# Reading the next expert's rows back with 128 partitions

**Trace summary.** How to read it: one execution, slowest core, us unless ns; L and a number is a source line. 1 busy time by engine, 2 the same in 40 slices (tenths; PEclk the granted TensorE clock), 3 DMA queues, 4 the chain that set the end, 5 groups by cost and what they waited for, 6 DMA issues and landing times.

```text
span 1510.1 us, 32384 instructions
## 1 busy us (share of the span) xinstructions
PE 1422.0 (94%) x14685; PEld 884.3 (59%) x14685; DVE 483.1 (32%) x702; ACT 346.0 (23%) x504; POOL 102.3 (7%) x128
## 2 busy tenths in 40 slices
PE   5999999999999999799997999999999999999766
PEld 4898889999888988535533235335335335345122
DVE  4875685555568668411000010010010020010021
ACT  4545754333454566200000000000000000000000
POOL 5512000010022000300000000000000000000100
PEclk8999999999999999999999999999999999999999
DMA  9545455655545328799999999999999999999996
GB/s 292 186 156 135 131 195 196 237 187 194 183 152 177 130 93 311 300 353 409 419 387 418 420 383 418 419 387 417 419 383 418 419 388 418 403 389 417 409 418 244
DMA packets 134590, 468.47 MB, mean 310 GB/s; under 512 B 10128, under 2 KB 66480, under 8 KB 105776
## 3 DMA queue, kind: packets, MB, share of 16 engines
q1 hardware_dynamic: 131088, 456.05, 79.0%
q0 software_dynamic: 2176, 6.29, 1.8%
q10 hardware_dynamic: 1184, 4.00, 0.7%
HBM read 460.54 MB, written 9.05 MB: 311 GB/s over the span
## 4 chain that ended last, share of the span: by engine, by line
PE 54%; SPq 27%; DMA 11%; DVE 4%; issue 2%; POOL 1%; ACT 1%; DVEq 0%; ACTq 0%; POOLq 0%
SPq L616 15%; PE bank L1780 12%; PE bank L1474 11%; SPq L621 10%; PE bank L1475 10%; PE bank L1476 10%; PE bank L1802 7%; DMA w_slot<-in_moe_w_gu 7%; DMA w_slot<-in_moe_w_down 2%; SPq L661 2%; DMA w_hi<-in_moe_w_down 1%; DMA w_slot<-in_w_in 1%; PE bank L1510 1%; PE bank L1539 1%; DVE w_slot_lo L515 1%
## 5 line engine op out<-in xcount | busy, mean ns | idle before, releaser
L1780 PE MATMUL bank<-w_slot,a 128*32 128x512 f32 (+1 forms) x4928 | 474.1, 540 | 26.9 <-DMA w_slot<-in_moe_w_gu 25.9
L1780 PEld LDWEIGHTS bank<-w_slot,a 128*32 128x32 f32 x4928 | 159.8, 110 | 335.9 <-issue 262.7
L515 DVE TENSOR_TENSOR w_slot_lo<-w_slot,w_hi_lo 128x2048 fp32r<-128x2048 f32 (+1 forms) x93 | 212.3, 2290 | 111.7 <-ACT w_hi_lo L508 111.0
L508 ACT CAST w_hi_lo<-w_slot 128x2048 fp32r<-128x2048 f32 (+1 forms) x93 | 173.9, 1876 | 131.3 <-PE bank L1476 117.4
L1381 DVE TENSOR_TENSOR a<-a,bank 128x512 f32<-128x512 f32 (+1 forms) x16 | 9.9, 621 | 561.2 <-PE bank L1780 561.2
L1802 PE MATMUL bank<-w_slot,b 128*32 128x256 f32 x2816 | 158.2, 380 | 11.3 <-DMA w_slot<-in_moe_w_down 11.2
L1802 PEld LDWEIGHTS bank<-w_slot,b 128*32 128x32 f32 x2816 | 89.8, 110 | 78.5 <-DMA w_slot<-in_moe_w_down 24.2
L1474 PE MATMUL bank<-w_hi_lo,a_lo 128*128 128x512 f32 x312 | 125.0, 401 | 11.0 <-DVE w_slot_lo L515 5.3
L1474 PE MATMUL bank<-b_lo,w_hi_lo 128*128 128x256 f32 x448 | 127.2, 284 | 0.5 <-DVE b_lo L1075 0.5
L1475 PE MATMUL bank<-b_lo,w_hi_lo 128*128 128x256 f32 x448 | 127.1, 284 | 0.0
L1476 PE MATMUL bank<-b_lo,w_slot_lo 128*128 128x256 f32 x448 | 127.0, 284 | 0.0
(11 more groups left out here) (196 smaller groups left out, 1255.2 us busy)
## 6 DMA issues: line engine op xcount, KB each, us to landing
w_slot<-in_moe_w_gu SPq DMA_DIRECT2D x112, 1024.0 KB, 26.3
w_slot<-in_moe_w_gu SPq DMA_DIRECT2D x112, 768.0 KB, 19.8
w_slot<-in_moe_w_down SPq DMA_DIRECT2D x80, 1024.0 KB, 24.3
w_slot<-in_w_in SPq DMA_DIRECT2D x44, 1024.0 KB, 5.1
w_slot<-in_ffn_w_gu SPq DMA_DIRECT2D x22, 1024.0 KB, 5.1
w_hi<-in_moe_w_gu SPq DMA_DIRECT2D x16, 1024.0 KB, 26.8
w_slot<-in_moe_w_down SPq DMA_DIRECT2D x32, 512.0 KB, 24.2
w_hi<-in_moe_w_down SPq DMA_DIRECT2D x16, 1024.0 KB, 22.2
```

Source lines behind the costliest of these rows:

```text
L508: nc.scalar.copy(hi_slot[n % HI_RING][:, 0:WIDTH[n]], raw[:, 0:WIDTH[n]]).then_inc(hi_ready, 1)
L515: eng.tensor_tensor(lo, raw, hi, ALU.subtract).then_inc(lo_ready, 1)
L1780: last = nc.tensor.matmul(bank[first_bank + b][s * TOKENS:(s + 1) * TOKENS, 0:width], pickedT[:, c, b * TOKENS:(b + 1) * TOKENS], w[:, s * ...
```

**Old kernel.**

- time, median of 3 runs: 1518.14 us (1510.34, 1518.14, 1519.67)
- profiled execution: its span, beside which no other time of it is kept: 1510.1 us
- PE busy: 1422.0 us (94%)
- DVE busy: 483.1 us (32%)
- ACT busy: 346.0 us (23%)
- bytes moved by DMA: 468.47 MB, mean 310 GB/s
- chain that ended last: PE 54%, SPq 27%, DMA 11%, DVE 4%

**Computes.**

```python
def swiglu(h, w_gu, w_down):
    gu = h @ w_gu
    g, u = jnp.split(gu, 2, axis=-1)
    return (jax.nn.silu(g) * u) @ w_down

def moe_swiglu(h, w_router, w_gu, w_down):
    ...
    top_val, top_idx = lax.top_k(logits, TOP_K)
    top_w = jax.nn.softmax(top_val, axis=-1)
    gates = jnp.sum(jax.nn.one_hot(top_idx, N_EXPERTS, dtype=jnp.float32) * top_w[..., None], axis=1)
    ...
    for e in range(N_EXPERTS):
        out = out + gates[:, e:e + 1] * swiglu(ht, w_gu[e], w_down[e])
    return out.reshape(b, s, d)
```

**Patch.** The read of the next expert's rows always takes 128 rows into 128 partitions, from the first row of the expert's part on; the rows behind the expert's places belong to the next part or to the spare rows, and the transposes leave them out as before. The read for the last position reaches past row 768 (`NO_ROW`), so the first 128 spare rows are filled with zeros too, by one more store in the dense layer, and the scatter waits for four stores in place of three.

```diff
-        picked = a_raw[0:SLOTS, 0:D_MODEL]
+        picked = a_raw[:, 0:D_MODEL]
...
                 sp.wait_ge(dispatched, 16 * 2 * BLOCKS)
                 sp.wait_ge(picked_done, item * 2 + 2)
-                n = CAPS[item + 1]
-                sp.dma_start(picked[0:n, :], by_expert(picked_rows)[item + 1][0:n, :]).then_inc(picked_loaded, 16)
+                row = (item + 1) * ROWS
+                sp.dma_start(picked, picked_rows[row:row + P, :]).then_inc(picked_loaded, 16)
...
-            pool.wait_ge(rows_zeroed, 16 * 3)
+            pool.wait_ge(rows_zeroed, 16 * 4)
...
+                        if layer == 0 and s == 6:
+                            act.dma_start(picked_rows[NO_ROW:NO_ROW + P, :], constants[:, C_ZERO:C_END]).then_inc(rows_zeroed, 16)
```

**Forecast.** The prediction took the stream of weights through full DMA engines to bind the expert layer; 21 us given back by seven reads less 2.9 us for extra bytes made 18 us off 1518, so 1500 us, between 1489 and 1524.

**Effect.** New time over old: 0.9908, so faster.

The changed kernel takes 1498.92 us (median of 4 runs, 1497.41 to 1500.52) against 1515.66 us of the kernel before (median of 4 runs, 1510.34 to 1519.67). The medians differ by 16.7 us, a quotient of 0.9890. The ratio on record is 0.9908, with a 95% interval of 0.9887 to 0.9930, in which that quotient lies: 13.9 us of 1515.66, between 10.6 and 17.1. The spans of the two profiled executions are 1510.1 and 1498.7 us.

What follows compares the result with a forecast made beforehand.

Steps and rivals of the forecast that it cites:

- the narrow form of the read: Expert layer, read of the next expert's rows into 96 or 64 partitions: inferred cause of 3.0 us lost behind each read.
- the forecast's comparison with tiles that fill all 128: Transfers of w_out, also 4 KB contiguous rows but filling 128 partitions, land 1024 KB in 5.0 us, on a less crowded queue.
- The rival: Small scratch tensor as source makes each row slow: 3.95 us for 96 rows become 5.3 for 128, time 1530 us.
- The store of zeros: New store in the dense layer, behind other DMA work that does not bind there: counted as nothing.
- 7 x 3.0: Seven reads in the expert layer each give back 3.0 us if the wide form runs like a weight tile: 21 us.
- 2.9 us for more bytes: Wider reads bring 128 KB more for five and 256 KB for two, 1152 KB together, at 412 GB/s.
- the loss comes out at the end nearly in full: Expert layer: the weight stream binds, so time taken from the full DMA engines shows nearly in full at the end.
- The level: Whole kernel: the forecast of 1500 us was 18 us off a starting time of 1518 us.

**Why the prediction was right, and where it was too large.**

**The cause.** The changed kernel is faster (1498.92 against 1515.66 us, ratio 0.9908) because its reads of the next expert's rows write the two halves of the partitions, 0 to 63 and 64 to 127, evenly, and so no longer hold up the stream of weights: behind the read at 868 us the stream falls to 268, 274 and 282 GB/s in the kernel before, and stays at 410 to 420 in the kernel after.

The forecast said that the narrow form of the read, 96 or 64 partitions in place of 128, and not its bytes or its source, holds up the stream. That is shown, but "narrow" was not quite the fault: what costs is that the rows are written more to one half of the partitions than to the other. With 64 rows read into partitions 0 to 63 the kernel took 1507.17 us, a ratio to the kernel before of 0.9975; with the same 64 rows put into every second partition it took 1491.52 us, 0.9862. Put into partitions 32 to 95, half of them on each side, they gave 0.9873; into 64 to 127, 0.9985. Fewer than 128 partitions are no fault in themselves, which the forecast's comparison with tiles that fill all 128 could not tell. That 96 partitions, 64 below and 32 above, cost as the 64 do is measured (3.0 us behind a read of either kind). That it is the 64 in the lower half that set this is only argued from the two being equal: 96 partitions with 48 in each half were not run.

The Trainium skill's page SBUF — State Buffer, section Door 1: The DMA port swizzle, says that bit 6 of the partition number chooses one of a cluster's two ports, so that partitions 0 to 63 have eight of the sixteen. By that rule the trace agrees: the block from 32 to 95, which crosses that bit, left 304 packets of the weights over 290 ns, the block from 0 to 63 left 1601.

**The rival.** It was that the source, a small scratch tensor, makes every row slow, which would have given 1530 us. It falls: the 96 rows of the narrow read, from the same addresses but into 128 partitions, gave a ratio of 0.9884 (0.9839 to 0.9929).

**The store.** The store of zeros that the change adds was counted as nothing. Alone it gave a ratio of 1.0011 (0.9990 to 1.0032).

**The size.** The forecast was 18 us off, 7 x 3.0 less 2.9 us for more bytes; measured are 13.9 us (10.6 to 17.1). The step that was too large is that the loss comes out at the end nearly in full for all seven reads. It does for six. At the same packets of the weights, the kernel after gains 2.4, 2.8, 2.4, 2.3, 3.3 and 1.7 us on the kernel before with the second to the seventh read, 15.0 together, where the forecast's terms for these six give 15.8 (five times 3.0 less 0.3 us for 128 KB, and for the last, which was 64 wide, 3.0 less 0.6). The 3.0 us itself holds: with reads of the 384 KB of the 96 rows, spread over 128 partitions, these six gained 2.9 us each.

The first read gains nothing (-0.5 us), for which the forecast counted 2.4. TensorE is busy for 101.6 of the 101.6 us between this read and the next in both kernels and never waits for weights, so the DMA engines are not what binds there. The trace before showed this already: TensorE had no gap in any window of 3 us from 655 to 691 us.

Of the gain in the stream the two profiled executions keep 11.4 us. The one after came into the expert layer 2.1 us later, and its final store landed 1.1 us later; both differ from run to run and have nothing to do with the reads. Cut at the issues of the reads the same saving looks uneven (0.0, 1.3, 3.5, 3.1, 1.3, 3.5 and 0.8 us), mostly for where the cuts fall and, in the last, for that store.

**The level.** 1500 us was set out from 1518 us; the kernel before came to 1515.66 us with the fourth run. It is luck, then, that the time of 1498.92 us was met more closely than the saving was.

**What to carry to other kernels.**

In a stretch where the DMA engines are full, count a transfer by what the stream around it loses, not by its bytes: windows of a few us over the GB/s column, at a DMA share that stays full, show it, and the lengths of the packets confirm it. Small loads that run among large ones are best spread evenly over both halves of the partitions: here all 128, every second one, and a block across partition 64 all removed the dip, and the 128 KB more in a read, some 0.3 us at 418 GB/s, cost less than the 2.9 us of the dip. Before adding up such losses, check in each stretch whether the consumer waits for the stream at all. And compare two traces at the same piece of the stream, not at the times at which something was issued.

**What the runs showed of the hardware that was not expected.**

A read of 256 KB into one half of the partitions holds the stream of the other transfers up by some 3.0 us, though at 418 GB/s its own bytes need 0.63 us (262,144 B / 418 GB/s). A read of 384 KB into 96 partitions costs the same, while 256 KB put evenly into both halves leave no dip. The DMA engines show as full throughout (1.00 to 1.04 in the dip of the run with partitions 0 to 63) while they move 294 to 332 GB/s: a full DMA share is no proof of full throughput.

* Aim of the exercise: Wherever "gates" appears in a line of the entries, copy that line.

* Your response:
    gates = jnp.sum(jax.nn.one_hot(top_idx, N_EXPERTS, dtype=jnp.float32) * top_w[..., None], axis=1)
        out = out + gates[:, e:e + 1] * swiglu(ht, w_gu[e], w_down[e])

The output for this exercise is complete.